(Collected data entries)
[Start of Attachment]

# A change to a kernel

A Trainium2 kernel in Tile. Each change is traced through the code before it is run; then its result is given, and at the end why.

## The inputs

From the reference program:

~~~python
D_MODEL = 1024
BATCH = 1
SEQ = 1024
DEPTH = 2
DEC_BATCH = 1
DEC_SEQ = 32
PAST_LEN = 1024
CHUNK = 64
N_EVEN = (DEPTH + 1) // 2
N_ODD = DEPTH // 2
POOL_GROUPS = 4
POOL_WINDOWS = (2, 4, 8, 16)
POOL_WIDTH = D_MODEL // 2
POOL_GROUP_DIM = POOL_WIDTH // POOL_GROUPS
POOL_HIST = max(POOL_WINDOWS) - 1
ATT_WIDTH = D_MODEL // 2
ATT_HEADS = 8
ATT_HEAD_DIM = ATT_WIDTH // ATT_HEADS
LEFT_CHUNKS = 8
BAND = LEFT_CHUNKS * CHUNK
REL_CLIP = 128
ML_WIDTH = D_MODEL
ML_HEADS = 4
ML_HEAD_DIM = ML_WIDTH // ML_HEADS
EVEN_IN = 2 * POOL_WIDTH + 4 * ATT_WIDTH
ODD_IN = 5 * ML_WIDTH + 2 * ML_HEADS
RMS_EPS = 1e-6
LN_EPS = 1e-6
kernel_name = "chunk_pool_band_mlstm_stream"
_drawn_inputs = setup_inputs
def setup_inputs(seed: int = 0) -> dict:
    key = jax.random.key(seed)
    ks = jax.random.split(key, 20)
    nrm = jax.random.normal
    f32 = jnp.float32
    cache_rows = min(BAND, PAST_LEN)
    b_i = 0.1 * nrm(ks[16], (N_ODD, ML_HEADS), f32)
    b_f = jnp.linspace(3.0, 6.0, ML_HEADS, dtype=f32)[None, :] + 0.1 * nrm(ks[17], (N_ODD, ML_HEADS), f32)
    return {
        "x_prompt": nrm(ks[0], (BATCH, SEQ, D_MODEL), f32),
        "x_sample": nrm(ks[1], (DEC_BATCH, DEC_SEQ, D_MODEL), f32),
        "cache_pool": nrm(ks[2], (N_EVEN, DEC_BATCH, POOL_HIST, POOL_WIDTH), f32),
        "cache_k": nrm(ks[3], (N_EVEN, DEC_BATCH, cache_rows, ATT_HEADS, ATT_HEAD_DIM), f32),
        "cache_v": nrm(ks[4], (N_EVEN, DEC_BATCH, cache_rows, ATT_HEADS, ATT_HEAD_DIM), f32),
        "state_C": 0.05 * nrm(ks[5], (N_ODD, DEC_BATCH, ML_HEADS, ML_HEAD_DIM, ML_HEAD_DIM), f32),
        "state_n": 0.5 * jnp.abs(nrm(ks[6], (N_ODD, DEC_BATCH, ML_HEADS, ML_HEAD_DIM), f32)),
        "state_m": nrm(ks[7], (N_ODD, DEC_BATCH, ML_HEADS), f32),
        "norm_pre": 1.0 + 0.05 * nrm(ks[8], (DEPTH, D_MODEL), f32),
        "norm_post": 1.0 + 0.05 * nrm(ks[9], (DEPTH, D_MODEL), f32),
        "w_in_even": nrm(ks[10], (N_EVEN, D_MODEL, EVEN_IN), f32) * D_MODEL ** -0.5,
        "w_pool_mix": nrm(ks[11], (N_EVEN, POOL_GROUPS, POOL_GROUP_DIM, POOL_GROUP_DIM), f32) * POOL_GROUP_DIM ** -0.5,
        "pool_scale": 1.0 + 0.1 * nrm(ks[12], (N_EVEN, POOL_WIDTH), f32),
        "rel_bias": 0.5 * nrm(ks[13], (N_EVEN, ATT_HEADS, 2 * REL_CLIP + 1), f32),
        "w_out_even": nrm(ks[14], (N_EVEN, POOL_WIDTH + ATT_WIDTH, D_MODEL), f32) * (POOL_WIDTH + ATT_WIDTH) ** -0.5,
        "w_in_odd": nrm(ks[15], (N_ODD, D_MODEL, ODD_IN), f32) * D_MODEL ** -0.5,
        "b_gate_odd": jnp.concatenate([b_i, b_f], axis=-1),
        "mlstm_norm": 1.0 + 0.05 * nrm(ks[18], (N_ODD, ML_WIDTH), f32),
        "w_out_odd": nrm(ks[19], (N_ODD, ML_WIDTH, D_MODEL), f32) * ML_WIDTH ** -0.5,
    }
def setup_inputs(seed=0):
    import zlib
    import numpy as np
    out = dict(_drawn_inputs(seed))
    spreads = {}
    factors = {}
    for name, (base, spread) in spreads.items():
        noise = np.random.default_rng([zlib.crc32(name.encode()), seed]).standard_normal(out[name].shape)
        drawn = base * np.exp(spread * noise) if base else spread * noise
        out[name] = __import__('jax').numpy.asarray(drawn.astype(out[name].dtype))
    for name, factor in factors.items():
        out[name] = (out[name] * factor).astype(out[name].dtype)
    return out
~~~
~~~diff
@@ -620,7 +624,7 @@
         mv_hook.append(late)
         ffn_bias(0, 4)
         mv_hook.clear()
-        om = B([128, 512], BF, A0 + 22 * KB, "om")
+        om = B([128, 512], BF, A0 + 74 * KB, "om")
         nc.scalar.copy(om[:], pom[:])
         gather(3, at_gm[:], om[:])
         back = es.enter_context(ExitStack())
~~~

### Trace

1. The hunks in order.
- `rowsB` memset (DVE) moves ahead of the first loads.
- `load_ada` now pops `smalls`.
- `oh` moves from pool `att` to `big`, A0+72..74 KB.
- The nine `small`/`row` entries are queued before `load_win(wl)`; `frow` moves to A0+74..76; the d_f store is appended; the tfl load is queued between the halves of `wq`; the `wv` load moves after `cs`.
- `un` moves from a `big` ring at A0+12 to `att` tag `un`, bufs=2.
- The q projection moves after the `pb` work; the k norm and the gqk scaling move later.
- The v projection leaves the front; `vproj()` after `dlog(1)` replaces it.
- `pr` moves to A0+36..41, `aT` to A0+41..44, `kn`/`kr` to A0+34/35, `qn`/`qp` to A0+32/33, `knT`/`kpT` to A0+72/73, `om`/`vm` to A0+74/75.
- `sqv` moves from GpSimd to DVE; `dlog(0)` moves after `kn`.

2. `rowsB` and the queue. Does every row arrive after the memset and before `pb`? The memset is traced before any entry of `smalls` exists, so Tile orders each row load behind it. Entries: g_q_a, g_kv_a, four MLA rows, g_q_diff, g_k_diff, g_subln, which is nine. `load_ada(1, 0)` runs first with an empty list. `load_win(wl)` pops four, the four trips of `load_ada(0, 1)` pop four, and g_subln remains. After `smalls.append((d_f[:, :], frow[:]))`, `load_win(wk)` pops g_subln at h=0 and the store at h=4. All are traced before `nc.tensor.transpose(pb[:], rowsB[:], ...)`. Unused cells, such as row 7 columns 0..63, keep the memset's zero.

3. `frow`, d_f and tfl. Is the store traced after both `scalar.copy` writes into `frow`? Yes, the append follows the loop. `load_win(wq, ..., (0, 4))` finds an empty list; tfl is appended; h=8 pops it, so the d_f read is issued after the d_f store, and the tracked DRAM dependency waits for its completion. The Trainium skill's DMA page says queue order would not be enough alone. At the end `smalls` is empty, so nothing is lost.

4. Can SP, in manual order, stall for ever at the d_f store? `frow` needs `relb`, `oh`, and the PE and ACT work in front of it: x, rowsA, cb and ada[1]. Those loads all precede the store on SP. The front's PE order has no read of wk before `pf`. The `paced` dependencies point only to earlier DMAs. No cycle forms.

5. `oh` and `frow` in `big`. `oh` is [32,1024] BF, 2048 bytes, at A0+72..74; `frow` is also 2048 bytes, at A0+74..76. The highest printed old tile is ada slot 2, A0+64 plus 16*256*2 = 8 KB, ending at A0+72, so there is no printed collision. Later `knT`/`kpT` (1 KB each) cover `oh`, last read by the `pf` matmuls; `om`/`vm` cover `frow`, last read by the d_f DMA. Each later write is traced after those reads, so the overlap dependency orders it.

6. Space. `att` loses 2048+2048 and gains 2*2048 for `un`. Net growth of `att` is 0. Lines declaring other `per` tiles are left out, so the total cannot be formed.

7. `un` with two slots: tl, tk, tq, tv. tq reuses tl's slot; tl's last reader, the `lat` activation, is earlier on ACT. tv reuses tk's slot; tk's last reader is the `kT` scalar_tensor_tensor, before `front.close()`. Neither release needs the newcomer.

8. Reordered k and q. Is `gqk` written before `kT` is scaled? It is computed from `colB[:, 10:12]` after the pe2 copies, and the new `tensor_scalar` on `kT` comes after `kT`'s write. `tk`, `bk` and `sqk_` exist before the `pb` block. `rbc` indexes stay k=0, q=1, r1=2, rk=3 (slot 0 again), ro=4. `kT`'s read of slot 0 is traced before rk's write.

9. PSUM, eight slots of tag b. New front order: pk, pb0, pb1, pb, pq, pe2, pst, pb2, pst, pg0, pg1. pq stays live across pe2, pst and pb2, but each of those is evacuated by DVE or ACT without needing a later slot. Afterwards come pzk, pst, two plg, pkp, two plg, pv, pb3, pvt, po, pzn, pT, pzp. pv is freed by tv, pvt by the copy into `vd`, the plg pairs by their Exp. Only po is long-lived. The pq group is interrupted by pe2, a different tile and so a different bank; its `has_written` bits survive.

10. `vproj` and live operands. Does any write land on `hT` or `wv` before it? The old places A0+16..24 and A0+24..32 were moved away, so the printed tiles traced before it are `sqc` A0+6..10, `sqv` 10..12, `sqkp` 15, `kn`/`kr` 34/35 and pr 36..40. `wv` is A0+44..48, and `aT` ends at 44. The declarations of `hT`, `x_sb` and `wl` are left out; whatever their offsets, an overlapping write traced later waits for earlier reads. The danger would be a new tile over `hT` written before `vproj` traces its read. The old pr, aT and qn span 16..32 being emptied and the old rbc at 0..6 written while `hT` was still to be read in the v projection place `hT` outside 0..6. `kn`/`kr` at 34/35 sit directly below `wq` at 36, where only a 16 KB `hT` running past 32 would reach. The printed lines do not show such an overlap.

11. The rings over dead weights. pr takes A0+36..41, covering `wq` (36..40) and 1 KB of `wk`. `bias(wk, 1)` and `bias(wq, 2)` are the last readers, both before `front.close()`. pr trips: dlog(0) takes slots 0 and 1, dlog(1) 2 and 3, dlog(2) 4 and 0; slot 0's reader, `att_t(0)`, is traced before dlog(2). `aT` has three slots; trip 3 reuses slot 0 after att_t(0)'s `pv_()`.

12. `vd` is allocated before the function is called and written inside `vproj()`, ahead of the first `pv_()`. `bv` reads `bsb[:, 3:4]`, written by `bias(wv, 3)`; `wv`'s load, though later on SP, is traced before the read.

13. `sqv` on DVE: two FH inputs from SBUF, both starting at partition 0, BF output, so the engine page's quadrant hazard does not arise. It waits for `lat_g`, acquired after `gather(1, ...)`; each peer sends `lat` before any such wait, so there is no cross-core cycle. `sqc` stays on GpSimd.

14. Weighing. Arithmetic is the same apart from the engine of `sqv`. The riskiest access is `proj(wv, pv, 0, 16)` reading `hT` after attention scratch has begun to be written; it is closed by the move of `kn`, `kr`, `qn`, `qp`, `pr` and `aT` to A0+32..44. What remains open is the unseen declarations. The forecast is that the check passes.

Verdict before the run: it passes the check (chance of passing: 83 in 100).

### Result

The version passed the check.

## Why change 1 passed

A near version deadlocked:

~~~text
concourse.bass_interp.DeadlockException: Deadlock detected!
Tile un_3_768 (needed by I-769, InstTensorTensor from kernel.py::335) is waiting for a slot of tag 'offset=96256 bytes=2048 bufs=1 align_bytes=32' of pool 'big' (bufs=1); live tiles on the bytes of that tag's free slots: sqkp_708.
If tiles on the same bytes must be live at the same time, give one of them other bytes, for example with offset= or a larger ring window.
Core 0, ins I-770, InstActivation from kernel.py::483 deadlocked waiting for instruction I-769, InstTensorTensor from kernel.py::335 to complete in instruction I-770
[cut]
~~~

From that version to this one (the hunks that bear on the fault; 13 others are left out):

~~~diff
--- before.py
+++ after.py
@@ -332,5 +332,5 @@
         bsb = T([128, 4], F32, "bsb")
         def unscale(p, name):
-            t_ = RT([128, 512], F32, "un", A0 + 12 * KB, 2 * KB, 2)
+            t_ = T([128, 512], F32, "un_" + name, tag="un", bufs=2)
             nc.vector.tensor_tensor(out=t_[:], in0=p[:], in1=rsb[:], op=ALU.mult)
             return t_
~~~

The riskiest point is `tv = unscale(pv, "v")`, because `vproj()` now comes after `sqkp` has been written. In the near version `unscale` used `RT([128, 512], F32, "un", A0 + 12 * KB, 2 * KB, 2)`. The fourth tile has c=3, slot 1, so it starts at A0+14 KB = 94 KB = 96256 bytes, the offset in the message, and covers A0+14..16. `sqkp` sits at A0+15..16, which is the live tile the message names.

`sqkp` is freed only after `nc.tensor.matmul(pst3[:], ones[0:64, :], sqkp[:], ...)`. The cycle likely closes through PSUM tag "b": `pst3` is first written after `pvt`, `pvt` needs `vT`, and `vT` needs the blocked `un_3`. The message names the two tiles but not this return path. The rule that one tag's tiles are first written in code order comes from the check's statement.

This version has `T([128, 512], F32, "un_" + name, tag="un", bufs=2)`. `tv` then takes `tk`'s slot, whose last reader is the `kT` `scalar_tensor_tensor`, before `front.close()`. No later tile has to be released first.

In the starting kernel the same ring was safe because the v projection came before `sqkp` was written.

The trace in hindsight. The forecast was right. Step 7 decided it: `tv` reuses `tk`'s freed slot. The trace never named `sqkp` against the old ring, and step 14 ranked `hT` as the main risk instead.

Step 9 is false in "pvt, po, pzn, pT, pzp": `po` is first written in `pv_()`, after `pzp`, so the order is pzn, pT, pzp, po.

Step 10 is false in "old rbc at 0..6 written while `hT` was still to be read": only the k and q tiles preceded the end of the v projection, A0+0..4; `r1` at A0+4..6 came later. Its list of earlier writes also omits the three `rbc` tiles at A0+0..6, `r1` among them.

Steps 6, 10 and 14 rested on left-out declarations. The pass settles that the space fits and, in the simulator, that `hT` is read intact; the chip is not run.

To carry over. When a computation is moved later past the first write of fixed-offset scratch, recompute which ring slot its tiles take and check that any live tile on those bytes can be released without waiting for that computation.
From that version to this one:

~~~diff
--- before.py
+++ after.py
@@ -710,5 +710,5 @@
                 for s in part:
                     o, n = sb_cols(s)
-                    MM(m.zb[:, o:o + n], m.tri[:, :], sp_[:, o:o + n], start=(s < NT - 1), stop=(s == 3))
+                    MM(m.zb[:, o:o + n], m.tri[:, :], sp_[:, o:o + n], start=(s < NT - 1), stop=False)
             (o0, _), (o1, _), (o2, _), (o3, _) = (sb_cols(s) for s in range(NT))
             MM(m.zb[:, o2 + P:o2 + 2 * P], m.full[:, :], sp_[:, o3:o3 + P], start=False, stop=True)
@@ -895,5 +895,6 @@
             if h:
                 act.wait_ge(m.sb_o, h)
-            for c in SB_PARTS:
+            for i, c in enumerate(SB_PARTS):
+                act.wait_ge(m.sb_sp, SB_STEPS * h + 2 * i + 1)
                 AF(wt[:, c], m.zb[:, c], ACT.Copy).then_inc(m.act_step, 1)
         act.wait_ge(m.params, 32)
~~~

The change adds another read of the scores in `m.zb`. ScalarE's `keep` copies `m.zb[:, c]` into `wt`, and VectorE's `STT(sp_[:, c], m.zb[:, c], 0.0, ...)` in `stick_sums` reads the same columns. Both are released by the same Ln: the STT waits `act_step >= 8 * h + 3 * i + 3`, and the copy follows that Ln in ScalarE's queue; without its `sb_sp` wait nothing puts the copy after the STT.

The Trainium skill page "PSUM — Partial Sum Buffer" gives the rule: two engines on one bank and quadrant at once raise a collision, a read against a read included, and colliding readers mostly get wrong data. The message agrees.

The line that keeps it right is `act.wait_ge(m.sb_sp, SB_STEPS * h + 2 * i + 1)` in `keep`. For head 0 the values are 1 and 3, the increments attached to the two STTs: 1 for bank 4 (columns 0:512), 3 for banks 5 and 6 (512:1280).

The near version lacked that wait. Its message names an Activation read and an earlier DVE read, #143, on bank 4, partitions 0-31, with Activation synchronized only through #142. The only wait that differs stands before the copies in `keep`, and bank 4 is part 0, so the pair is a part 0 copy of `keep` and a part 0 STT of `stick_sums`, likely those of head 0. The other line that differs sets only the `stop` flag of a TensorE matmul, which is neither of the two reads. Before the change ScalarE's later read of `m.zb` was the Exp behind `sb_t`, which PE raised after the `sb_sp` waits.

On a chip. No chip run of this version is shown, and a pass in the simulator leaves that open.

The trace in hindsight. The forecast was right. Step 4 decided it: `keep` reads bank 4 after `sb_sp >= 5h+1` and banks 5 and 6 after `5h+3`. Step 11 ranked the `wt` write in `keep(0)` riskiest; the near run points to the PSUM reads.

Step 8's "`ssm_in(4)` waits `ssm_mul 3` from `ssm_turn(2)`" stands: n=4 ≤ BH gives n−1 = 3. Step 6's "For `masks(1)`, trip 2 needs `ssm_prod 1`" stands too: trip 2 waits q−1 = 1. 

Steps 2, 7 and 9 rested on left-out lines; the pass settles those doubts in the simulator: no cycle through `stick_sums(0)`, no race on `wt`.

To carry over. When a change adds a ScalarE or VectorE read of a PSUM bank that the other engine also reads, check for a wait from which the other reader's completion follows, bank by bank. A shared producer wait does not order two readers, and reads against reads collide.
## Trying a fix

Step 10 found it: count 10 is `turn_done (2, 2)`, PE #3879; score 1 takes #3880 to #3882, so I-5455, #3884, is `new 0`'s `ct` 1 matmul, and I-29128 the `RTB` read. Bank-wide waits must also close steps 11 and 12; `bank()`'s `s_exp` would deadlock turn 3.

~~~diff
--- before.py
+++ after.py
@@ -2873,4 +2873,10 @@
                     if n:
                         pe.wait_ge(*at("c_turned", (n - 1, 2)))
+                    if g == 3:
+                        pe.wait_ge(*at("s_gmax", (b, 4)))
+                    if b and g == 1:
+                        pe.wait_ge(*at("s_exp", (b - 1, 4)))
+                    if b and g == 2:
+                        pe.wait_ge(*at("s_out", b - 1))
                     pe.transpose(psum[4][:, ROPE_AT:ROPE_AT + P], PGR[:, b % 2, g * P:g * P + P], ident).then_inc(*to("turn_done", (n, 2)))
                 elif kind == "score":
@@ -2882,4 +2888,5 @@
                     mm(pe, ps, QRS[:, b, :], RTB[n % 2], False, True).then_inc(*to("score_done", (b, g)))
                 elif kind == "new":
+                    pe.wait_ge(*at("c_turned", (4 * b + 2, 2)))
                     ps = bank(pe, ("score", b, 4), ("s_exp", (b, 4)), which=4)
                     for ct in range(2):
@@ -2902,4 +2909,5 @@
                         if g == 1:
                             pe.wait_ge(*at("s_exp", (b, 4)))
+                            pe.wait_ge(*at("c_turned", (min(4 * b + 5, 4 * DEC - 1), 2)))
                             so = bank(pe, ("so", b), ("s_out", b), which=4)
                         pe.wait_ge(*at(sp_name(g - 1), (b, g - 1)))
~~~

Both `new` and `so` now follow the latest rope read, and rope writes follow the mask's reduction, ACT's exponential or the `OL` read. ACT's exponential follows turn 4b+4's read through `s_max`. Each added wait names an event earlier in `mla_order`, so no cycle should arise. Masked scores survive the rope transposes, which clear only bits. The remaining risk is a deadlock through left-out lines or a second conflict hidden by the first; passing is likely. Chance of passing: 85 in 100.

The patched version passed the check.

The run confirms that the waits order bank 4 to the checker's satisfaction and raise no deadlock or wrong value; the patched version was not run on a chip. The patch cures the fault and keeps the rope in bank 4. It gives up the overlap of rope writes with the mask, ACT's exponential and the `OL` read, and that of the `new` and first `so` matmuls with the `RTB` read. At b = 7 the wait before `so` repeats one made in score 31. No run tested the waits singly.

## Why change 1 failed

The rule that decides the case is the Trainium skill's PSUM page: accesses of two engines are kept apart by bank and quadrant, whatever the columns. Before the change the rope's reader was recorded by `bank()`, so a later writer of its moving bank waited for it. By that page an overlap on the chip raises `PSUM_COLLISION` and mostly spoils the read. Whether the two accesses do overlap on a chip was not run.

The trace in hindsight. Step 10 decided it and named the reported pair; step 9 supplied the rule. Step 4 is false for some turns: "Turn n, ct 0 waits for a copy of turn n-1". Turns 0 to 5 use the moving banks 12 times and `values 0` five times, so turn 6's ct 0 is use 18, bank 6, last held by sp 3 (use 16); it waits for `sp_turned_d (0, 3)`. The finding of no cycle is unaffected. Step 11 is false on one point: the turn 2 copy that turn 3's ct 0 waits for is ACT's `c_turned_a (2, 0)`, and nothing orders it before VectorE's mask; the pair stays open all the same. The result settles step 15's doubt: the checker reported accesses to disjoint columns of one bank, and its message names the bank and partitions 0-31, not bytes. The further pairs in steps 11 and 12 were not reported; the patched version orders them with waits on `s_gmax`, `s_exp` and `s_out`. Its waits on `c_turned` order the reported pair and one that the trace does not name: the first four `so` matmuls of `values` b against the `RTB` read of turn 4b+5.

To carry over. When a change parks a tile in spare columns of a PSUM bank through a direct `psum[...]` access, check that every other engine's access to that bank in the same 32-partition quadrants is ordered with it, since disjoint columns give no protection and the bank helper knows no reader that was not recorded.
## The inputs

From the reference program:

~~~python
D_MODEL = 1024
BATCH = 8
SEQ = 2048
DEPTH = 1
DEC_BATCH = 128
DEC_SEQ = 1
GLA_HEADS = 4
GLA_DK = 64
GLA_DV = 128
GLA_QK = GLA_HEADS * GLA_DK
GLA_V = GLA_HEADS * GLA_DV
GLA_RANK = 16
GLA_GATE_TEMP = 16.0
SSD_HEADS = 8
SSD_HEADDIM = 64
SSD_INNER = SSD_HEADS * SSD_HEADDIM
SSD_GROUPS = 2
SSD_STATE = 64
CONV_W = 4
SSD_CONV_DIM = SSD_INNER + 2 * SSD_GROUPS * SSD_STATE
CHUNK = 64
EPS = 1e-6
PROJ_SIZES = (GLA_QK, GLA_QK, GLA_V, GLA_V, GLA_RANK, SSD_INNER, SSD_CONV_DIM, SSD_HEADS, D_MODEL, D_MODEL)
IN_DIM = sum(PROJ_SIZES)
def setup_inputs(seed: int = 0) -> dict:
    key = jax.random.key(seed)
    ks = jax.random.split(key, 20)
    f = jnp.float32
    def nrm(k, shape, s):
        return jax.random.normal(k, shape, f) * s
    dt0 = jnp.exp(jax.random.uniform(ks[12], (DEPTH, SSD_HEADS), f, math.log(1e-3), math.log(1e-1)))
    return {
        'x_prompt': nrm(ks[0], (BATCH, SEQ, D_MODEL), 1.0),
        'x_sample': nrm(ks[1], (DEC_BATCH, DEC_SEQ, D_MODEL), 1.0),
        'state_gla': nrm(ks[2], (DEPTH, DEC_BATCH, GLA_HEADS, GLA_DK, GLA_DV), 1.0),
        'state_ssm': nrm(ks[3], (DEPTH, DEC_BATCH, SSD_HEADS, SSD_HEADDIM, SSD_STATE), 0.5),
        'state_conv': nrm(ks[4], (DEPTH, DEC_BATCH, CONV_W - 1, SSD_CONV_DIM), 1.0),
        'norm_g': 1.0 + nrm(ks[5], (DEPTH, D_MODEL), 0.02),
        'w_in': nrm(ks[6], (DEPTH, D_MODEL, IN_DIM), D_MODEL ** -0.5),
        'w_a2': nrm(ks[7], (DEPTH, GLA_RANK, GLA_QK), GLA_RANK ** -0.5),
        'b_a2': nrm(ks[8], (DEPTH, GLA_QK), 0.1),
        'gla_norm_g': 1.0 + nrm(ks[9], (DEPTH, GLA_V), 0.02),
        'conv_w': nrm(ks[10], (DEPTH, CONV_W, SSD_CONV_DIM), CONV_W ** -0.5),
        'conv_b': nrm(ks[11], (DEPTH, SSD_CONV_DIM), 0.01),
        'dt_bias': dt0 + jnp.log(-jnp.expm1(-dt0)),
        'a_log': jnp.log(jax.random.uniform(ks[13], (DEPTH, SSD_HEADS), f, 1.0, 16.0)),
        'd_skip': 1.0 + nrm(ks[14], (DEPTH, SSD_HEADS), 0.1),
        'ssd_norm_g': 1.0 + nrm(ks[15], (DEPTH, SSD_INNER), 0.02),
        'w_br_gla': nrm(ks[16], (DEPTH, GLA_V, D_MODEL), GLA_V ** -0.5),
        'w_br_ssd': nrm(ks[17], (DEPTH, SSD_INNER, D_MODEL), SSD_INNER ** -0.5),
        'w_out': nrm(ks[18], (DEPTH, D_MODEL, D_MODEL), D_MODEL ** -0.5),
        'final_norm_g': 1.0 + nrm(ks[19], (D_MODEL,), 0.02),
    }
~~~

[End of Attachment]

- _YOUR ASSIGNMENT_:
Start with the line above that contains "the first loads." and stop after the line that contains "the memset's zero.". Output those lines exactly, and only those.

- _RESPONSE TO THIS TASK_:
- `rowsB` memset (DVE) moves ahead of the first loads.
- `load_ada` now pops `smalls`.
- `oh` moves from pool `att` to `big`, A0+72..74 KB.
- The nine `small`/`row` entries are queued before `load_win(wl)`; `frow` moves to A0+74..76; the d_f store is appended; the tfl load is queued between the halves of `wq`; the `wv` load moves after `cs`.
- `un` moves from a `big` ring at A0+12 to `att` tag `un`, bufs=2.
- The q projection moves after the `pb` work; the k norm and the gqk scaling move later.
- The v projection leaves the front; `vproj()` after `dlog(1)` replaces it.
- `pr` moves to A0+36..41, `aT` to A0+41..44, `kn`/`kr` to A0+34/35, `qn`/`qp` to A0+32/33, `knT`/`kpT` to A0+72/73, `om`/`vm` to A0+74/75.
- `sqv` moves from GpSimd to DVE; `dlog(0)` moves after `kn`.

2. `rowsB` and the queue. Does every row arrive after the memset and before `pb`? The memset is traced before any entry of `smalls` exists, so Tile orders each row load behind it. Entries: g_q_a, g_kv_a, four MLA rows, g_q_diff, g_k_diff, g_subln, which is nine. `load_ada(1, 0)` runs first with an empty list. `load_win(wl)` pops four, the four trips of `load_ada(0, 1)` pop four, and g_subln remains. After `smalls.append((d_f[:, :], frow[:]))`, `load_win(wk)` pops g_subln at h=0 and the store at h=4. All are traced before `nc.tensor.transpose(pb[:], rowsB[:], ...)`. Unused cells, such as row 7 columns 0..63, keep the memset's zero.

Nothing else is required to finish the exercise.